■ AVAILABLE DATA:
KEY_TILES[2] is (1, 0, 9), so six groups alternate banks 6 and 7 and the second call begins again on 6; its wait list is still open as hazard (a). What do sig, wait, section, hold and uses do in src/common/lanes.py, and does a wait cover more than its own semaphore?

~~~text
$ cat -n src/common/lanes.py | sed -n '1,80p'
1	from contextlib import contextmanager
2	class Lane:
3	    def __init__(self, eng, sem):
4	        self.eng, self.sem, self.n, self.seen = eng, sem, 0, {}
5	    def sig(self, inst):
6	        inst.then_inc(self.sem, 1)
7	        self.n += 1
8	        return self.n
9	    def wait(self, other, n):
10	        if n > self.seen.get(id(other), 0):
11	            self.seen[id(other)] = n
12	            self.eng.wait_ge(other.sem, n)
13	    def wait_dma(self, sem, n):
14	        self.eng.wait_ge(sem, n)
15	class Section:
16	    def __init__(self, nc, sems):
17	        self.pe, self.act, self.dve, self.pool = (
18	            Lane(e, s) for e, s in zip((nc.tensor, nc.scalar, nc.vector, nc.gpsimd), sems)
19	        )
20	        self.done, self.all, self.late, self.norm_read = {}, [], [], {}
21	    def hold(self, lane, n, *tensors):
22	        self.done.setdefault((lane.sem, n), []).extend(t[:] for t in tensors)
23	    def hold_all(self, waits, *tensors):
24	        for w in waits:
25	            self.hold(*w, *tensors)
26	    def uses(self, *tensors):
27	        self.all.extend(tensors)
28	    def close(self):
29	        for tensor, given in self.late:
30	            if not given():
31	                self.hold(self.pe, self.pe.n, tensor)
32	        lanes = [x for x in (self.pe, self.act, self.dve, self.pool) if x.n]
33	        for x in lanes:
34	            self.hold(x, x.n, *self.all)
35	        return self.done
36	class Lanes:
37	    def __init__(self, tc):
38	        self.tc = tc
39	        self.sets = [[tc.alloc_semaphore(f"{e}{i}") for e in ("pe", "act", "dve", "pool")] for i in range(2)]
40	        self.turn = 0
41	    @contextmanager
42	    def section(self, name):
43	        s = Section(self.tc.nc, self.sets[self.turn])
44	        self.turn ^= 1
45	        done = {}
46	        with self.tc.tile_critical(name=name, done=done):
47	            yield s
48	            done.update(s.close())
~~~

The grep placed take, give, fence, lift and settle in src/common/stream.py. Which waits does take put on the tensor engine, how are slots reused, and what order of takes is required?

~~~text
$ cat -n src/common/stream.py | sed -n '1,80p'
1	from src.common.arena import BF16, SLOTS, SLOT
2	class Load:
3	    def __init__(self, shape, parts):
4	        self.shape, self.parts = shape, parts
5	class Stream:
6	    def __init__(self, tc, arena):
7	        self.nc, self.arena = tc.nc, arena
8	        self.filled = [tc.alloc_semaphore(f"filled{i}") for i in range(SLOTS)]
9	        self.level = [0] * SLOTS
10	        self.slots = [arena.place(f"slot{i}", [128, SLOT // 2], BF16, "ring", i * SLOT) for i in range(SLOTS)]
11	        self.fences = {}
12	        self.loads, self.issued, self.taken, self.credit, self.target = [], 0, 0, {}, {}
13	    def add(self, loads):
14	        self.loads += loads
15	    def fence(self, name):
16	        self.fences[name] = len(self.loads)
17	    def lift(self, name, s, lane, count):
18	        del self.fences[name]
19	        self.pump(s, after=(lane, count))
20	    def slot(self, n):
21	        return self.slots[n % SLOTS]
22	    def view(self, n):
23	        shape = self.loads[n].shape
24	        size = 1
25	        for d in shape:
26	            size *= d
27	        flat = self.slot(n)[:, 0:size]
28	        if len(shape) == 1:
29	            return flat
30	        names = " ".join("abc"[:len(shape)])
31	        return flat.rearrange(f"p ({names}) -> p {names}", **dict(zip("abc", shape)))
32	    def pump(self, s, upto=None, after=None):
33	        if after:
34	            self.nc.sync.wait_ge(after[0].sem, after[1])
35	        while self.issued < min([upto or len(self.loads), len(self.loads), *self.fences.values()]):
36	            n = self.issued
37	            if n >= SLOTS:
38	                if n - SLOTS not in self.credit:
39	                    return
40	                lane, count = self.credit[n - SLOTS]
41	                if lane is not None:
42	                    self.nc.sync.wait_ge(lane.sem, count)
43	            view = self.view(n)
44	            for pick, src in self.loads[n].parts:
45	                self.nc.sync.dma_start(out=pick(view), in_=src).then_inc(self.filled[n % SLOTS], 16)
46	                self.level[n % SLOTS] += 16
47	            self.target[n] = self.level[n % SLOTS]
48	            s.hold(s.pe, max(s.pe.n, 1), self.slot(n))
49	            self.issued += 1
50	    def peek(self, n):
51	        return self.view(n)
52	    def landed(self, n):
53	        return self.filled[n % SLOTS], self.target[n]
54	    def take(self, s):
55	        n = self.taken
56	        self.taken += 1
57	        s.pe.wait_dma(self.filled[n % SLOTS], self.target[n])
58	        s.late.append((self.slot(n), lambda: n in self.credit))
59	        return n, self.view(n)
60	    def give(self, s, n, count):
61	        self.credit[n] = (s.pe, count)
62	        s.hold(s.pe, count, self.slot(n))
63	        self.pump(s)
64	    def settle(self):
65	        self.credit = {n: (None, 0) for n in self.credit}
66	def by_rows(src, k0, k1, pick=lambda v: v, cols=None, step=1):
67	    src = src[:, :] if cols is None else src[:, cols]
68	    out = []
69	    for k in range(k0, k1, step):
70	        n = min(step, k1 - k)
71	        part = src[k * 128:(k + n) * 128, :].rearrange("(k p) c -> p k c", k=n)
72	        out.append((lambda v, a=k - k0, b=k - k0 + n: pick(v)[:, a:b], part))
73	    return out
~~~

■ TO DO:
Look through the data and show every line containing "parts".

■ EXERCISE RESPONSE:
3	    def __init__(self, shape, parts):
4	        self.shape, self.parts = shape, parts
44	            for pick, src in self.loads[n].parts:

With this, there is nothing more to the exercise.